──────── EXTRACTED INFORMATION ────────
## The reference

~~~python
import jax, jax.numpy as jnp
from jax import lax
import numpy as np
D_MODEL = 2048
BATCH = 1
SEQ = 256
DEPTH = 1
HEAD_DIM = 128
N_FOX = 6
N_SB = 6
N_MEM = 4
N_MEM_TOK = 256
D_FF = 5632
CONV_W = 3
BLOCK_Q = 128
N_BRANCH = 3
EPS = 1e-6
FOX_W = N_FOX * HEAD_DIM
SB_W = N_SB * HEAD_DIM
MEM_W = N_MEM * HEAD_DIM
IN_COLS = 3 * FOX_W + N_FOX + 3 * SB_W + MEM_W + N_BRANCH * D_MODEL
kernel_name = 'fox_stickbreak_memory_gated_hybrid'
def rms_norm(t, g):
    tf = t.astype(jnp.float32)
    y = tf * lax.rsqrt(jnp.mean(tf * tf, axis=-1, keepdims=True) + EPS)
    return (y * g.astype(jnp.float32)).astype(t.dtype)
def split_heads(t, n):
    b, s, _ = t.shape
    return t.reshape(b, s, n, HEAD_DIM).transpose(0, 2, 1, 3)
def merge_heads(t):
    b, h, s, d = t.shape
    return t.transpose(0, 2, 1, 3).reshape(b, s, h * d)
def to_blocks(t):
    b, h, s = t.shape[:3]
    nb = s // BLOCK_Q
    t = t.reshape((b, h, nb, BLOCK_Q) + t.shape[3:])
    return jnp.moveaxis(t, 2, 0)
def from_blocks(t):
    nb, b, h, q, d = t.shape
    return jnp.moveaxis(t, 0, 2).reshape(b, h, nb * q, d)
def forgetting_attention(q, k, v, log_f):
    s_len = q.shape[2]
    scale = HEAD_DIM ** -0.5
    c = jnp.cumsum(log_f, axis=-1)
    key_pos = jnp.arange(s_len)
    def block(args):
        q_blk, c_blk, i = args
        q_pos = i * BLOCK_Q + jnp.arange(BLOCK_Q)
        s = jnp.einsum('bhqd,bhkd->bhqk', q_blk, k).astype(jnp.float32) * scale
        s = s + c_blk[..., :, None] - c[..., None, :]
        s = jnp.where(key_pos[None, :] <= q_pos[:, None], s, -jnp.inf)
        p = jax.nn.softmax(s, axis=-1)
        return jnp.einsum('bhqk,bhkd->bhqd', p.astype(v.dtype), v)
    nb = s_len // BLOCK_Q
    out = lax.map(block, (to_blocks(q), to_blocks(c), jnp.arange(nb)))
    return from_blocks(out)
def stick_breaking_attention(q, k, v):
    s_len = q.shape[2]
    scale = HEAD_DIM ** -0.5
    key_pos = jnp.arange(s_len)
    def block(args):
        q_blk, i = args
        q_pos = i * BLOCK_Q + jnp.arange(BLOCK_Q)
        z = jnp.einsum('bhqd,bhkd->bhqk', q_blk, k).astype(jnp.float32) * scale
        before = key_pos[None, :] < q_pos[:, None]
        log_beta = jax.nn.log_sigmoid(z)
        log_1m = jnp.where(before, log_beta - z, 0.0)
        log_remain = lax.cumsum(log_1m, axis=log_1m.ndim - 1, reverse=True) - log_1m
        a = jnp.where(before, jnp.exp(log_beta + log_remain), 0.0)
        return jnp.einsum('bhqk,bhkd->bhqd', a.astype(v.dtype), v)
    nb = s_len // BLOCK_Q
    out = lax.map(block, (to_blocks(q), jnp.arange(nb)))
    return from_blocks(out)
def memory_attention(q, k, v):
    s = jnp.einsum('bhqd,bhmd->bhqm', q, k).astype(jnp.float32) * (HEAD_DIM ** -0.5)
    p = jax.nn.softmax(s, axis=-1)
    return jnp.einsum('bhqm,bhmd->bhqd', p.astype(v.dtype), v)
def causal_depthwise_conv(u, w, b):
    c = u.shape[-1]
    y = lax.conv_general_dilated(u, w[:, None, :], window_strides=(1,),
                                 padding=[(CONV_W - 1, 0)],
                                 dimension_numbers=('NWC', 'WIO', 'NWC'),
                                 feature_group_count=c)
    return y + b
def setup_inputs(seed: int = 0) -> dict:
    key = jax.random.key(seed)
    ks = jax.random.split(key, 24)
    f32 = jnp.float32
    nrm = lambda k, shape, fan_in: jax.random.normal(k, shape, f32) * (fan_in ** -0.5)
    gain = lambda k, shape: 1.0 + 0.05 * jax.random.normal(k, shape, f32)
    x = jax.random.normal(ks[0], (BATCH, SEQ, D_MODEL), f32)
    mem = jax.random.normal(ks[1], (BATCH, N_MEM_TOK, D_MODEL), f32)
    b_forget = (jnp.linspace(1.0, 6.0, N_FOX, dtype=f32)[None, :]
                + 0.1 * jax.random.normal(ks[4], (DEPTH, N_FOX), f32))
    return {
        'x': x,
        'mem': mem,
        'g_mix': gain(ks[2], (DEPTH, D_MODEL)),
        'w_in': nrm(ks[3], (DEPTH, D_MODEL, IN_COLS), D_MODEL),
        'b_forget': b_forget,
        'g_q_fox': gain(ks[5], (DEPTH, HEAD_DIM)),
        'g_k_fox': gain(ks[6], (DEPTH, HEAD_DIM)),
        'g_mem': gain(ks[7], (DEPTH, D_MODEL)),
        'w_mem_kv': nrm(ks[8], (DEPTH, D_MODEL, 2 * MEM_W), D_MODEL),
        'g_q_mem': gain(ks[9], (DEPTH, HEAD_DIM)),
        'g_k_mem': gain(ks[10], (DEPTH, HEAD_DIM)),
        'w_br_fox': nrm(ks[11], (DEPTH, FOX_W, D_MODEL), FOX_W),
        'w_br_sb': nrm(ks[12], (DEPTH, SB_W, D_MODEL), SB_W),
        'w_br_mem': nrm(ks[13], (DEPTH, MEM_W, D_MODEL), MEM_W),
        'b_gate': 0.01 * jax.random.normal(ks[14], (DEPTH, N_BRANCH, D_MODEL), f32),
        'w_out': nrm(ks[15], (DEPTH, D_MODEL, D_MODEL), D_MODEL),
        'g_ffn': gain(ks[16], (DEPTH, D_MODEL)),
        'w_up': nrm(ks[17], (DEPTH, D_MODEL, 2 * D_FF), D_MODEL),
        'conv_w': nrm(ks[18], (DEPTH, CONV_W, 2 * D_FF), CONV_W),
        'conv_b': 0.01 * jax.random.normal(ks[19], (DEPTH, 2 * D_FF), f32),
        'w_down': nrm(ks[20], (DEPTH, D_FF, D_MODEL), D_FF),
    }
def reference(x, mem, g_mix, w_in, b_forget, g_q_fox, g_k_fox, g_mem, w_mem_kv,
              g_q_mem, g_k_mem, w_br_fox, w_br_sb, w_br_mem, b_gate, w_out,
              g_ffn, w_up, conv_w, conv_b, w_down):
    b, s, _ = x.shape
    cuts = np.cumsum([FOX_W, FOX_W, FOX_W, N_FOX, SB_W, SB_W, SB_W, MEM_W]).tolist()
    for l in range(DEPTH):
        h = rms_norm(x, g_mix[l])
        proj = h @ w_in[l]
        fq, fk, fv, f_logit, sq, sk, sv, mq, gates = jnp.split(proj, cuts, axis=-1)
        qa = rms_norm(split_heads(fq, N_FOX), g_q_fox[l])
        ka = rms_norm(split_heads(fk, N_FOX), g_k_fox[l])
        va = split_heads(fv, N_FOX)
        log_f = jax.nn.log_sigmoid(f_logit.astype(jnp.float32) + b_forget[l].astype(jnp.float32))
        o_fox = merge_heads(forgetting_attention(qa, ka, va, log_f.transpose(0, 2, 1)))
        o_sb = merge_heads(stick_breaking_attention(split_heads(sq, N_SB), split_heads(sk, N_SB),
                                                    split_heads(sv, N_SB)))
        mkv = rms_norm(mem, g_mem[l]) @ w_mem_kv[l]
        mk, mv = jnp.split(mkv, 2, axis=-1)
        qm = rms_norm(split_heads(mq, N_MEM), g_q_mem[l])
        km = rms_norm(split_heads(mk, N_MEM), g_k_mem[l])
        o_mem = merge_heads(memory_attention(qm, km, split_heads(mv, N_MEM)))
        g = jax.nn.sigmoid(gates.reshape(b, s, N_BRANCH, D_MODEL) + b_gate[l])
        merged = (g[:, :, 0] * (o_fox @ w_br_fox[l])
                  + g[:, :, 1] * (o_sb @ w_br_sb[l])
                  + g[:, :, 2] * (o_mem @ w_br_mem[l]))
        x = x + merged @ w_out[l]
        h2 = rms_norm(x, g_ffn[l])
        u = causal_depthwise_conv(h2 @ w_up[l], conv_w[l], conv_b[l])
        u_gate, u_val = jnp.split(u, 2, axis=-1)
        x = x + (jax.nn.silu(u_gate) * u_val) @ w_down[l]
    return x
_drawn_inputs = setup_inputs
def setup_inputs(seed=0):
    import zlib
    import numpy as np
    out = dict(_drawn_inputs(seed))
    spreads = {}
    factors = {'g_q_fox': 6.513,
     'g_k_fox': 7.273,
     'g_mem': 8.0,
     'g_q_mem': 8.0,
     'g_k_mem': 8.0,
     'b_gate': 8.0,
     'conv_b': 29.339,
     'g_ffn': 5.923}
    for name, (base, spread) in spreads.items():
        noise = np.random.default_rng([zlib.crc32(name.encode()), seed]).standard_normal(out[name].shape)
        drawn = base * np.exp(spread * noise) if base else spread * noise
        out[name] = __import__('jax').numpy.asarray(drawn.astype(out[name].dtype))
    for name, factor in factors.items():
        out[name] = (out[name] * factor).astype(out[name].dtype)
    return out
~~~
────────
> _REQUIRED ACTION_: Check each line of the records for the string "spreads" and copy those that have it.

> _ANSWER FOR THE TASK_:
    spreads = {}
    for name, (base, spread) in spreads.items():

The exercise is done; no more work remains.